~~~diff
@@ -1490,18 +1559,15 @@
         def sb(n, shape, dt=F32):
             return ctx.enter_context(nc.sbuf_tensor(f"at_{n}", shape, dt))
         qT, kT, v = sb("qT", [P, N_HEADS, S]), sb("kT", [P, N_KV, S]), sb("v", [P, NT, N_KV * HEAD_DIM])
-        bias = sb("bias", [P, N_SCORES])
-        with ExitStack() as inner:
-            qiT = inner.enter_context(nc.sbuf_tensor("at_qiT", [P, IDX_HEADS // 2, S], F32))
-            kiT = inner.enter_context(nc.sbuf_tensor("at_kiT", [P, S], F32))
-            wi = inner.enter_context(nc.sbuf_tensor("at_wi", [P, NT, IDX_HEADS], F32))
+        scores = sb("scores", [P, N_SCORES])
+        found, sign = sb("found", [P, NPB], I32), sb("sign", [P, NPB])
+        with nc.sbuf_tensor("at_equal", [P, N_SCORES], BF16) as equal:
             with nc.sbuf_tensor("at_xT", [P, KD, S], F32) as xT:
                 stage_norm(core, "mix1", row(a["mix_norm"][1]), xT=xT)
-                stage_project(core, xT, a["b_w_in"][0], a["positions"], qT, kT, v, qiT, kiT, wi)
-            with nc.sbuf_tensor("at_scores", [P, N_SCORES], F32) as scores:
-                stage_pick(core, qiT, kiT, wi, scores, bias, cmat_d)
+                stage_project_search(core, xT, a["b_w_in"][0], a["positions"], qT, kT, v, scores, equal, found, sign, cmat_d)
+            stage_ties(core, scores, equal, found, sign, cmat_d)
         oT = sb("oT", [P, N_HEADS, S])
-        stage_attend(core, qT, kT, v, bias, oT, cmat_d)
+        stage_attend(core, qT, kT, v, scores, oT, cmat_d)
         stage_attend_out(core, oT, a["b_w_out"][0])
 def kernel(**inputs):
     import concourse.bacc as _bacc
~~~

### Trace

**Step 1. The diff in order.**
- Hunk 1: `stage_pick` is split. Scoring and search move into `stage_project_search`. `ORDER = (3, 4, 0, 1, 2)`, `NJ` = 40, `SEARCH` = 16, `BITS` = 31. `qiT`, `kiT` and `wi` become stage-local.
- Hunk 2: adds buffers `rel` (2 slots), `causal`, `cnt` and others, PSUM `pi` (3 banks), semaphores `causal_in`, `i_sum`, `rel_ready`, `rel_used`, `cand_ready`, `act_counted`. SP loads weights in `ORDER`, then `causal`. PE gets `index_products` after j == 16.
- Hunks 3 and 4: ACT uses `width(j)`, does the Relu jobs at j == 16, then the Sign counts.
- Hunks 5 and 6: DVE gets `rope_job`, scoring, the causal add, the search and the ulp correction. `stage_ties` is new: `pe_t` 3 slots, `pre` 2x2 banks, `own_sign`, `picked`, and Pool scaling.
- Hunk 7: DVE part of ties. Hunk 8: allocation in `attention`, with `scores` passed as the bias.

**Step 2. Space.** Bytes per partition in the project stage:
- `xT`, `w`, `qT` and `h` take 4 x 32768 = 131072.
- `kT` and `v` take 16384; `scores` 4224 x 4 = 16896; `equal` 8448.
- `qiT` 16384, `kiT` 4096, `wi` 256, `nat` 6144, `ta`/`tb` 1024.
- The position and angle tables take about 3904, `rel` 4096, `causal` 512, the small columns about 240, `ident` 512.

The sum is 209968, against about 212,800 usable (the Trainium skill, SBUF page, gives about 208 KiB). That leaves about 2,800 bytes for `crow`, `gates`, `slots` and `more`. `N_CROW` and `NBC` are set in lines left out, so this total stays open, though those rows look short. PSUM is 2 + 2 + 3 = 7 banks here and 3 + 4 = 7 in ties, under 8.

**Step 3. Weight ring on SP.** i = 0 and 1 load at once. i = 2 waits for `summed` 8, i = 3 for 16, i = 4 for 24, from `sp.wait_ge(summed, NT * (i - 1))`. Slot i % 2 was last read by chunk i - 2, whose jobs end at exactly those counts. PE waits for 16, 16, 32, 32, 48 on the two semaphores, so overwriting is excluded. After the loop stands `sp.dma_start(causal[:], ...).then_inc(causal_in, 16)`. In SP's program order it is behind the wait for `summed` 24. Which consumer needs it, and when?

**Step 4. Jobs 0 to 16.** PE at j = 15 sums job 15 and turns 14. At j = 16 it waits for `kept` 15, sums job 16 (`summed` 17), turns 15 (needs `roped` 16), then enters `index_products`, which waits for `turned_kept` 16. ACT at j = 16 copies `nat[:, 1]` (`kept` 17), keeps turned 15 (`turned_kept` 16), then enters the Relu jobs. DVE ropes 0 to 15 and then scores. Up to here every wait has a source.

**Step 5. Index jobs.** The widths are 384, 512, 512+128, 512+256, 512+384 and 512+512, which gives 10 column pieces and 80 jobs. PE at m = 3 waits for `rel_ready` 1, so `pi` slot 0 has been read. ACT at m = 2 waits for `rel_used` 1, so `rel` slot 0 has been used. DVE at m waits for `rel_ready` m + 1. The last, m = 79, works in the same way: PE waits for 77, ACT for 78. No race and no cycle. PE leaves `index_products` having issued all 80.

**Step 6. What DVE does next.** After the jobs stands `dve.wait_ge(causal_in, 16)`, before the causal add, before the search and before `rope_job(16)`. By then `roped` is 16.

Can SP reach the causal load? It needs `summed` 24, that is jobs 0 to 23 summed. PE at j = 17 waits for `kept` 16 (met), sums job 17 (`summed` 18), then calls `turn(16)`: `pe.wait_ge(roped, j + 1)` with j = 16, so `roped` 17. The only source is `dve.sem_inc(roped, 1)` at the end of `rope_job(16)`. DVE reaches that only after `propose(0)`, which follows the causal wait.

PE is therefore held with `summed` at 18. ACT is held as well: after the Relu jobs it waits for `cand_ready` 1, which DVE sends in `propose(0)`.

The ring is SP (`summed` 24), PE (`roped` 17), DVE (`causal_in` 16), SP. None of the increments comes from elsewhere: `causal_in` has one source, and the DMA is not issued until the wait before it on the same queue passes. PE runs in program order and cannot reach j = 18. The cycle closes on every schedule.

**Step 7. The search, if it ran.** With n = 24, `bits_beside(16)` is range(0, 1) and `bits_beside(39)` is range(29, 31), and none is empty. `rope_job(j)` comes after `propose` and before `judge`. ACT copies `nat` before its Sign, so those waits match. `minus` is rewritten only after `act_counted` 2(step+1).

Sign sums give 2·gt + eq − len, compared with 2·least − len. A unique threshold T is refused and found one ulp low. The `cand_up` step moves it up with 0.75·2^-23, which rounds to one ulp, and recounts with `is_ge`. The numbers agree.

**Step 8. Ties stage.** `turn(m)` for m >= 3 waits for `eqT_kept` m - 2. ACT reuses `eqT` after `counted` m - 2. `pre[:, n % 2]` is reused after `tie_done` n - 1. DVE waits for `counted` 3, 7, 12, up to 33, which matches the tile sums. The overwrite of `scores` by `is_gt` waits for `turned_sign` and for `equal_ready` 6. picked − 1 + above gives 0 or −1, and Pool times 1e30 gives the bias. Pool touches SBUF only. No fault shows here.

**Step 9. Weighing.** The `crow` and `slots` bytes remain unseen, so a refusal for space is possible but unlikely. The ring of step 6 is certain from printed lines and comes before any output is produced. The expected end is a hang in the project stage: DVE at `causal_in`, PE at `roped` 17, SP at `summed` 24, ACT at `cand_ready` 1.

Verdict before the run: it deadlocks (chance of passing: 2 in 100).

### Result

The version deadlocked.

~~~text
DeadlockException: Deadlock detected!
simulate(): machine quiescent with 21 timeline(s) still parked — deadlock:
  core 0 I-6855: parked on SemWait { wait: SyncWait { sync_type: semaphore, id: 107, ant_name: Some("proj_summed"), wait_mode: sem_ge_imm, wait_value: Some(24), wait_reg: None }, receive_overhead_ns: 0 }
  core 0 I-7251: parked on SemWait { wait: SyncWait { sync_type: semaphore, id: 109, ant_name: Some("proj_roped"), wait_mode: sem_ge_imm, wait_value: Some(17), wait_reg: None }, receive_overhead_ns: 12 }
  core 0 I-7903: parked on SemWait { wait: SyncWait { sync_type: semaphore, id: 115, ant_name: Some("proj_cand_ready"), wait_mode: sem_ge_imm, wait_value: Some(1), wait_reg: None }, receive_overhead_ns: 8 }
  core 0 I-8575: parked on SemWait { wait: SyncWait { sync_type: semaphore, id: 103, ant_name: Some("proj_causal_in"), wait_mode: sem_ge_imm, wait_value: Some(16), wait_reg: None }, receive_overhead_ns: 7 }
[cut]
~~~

..........

= DIRECTIONS =
Restate word for word only the lines above from the line containing "x 4 = 16896;" to the line containing "The sum is 209968, against", both of them included.

= RESULT OF THE EXERCISE =
- `kT` and `v` take 16384; `scores` 4224 x 4 = 16896; `equal` 8448.
- `qiT` 16384, `kiT` 4096, `wi` 256, `nat` 6144, `ta`/`tb` 1024.
- The position and angle tables take about 3904, `rel` 4096, `causal` 512, the small columns about 240, `ident` 512.

The sum is 209968, against about 212,800 usable (the Trainium skill, SBUF page, gives about 208 KiB). That leaves about 2,800 bytes for `crow`, `gates`, `slots` and `more`. `N_CROW` and `NBC` are set in lines left out, so this total stays open, though those rows look short. PSUM is 2 + 2 + 3 = 7 banks here and 3 + 4 = 7 in ties, under 8.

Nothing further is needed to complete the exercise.